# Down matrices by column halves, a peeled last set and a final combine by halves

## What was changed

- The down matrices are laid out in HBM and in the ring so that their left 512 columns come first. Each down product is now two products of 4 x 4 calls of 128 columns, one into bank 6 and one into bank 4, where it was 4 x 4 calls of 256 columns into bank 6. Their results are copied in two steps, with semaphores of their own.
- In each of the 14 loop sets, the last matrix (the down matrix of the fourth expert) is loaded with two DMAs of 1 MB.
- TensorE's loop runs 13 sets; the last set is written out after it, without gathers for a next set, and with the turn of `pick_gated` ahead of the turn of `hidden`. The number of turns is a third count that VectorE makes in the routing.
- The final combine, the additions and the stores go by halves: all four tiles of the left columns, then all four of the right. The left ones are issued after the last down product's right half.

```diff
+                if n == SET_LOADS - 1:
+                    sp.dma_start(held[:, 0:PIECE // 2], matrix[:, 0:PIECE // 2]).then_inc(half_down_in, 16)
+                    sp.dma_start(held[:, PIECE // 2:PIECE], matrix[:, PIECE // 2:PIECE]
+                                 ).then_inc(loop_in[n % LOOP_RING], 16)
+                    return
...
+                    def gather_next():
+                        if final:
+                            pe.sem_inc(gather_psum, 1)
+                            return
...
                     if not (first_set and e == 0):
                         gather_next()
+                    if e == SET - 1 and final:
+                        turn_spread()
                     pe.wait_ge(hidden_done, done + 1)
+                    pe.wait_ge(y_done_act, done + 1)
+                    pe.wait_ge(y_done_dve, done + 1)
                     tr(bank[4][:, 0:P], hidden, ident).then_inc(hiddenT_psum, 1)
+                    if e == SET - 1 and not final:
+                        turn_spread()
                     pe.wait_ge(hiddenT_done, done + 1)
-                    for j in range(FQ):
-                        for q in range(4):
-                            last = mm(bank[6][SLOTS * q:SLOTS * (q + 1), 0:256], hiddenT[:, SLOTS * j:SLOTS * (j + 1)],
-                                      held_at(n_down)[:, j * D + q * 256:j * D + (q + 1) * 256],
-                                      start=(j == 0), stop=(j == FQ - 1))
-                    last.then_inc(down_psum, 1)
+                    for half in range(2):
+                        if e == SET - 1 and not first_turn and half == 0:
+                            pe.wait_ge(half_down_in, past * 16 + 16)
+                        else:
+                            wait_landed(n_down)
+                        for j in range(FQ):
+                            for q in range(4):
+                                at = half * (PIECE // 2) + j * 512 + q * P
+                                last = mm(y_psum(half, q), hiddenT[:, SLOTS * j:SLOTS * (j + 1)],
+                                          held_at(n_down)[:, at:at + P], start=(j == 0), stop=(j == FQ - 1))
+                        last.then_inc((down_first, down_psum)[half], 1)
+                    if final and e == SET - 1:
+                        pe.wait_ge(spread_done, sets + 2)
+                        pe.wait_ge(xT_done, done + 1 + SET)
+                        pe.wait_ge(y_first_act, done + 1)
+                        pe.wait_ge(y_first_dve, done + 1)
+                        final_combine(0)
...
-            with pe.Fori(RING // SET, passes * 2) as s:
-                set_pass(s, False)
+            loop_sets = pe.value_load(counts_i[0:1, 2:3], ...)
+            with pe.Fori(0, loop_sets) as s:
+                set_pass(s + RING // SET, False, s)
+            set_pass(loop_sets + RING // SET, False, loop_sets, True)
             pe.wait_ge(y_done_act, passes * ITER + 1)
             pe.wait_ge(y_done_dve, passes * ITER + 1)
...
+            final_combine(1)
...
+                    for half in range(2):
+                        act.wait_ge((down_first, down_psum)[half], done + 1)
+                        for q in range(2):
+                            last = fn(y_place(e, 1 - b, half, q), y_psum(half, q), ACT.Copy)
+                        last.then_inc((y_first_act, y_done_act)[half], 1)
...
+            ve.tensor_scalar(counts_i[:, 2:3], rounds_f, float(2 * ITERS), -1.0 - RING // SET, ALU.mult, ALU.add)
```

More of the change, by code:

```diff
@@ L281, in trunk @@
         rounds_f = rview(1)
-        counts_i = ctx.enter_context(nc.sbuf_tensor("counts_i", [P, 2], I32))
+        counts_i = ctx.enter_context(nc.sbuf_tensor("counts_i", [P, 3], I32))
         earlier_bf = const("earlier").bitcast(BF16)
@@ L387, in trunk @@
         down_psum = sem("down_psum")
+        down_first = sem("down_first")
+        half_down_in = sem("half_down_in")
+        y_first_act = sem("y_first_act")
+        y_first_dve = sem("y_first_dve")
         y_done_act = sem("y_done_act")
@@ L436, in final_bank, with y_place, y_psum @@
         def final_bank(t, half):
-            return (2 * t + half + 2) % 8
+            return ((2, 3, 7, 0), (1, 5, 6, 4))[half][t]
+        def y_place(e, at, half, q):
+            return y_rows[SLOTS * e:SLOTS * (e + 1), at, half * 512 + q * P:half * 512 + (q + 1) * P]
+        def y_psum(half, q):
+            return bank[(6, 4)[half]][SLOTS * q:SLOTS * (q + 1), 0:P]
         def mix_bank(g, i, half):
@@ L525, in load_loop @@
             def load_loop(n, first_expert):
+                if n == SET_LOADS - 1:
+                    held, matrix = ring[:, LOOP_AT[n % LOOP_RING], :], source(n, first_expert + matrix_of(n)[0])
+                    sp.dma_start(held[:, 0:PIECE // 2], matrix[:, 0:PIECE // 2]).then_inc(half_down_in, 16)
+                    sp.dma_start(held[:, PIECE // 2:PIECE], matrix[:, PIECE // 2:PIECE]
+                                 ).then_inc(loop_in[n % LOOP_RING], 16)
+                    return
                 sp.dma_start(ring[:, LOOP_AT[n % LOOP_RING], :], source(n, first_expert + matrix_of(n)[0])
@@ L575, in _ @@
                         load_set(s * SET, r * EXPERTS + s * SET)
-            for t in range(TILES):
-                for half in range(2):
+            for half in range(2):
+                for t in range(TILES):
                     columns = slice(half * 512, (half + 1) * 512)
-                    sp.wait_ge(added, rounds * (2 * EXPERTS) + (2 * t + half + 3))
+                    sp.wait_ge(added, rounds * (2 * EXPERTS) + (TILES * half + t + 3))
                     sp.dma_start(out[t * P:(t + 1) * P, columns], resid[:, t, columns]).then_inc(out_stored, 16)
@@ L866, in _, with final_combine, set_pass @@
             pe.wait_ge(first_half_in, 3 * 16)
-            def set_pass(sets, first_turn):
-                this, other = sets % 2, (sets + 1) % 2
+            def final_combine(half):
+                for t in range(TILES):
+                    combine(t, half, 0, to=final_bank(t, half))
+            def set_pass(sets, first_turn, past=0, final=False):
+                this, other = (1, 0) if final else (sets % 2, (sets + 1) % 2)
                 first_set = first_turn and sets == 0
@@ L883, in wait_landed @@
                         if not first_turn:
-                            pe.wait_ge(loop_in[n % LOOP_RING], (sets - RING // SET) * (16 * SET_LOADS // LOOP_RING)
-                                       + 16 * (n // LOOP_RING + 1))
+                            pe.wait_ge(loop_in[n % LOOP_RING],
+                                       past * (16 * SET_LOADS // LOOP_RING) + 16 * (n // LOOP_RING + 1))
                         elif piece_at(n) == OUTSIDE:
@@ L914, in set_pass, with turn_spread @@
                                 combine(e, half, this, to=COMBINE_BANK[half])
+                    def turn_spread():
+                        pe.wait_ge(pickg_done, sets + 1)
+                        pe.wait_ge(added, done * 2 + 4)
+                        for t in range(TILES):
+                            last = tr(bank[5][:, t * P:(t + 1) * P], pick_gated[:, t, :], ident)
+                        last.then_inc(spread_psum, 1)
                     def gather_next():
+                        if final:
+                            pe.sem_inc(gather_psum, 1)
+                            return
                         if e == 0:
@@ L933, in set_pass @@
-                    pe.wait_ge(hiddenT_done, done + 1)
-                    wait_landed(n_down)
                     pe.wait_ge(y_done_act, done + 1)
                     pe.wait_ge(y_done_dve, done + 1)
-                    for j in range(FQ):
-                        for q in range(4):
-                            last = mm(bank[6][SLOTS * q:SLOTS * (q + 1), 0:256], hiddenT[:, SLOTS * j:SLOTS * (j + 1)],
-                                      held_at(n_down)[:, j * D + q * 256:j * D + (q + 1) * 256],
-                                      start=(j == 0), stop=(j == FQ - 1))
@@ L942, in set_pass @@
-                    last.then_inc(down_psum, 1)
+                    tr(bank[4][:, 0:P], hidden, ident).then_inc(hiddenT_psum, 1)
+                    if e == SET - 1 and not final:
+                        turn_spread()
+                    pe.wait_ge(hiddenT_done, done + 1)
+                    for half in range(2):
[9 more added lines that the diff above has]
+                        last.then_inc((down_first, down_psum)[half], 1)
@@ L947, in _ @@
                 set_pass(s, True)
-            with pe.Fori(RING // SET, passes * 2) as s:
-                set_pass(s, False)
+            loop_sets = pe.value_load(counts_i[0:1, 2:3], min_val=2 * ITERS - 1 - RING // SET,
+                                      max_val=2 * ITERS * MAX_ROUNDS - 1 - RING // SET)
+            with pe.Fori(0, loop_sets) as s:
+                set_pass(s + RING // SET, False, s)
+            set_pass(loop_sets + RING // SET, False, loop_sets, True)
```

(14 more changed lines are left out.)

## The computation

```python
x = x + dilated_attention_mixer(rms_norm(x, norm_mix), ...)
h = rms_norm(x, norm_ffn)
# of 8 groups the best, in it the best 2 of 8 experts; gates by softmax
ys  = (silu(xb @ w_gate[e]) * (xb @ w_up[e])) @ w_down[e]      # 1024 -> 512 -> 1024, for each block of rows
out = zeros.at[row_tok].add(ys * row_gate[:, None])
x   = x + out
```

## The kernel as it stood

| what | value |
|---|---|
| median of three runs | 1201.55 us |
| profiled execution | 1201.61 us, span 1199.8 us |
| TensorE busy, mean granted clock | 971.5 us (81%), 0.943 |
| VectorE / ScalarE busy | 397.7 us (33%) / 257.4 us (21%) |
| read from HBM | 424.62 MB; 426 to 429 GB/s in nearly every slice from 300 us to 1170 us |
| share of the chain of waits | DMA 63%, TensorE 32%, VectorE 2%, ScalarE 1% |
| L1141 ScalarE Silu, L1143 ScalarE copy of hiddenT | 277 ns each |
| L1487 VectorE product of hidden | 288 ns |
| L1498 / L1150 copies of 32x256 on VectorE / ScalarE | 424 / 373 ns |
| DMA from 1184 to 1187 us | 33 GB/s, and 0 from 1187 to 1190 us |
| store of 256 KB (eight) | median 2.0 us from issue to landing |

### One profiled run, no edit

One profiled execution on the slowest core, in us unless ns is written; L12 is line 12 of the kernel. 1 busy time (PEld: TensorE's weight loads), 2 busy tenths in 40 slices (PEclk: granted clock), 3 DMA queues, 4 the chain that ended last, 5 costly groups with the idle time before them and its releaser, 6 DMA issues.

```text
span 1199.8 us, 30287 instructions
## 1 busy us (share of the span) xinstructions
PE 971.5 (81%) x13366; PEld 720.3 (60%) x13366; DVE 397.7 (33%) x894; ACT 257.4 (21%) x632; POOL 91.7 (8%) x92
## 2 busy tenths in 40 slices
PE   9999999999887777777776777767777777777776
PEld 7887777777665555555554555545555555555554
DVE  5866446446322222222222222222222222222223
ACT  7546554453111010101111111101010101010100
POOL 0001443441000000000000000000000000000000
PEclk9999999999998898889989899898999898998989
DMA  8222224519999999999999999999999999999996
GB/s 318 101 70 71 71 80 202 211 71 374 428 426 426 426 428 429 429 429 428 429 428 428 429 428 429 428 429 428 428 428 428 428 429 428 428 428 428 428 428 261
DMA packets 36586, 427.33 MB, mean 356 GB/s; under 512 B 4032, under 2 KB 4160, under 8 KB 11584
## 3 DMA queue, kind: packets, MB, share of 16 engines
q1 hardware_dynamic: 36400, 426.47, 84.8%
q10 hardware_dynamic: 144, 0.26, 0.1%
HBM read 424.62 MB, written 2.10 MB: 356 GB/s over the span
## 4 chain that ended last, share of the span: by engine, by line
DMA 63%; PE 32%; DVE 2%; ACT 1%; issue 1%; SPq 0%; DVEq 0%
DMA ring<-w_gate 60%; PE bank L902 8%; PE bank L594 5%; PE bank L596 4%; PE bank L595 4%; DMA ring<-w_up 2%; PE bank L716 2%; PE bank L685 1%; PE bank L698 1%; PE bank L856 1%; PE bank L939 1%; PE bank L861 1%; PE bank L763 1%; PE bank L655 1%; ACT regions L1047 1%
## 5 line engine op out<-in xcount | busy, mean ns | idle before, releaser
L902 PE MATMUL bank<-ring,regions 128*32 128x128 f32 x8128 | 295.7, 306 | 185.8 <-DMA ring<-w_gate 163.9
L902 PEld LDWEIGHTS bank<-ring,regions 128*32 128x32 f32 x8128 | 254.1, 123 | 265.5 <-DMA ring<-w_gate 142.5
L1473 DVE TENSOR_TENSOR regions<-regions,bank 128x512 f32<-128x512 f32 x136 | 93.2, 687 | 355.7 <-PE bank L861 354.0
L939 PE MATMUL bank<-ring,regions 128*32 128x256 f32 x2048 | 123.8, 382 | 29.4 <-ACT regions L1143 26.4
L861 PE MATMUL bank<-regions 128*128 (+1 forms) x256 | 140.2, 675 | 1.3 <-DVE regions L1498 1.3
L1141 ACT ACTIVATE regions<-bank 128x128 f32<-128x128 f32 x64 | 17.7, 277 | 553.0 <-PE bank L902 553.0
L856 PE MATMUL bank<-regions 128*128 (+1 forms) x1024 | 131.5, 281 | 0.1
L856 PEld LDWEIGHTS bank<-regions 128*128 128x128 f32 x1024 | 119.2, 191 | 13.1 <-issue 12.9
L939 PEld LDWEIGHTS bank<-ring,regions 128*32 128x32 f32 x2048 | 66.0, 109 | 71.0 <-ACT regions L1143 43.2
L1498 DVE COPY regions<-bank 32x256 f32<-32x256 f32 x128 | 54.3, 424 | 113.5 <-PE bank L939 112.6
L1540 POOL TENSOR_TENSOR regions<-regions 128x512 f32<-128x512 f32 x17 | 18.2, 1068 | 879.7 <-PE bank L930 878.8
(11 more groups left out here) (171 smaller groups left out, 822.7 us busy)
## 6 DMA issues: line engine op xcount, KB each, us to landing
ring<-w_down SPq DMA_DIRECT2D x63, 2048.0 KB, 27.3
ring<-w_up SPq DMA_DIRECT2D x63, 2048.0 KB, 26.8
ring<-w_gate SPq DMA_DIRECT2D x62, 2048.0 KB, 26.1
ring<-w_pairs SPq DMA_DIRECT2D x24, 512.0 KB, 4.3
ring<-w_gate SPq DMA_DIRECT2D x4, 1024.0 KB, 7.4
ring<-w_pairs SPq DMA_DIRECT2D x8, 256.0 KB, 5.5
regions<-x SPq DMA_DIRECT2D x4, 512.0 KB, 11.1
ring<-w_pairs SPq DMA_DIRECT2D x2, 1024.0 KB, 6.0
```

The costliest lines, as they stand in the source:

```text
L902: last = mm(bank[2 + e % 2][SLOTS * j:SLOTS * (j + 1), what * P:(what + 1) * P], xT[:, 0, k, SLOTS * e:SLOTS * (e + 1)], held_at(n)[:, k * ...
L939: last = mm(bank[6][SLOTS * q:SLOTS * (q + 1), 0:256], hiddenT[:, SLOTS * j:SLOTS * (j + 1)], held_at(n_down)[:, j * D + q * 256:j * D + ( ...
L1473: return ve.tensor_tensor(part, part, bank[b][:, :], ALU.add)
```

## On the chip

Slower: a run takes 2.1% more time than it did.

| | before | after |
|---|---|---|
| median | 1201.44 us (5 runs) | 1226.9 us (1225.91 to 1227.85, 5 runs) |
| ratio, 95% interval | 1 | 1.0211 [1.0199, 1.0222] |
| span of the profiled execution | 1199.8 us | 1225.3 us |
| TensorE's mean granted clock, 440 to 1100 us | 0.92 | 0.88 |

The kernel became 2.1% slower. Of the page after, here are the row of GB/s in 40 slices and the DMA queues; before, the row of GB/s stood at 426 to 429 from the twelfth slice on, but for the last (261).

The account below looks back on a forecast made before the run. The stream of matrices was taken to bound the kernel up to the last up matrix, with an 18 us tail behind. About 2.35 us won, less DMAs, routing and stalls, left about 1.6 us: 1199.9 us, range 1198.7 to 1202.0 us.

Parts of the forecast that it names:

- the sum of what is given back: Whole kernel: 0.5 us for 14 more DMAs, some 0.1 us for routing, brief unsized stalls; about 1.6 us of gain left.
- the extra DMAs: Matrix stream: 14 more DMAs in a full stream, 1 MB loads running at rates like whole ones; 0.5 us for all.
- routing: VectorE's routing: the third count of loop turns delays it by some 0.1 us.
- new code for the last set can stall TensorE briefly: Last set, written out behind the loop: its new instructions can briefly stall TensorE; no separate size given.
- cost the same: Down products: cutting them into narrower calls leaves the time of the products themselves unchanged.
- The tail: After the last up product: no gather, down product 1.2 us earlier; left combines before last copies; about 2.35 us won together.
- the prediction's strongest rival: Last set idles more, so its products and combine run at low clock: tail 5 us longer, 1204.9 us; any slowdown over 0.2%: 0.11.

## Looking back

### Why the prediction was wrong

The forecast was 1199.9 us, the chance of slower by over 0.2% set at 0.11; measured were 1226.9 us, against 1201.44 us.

WHAT YOU NEED TO DO
Go through the data above and tally every line that includes "POOL". State only the total.

EXERCISE SOLUTION
3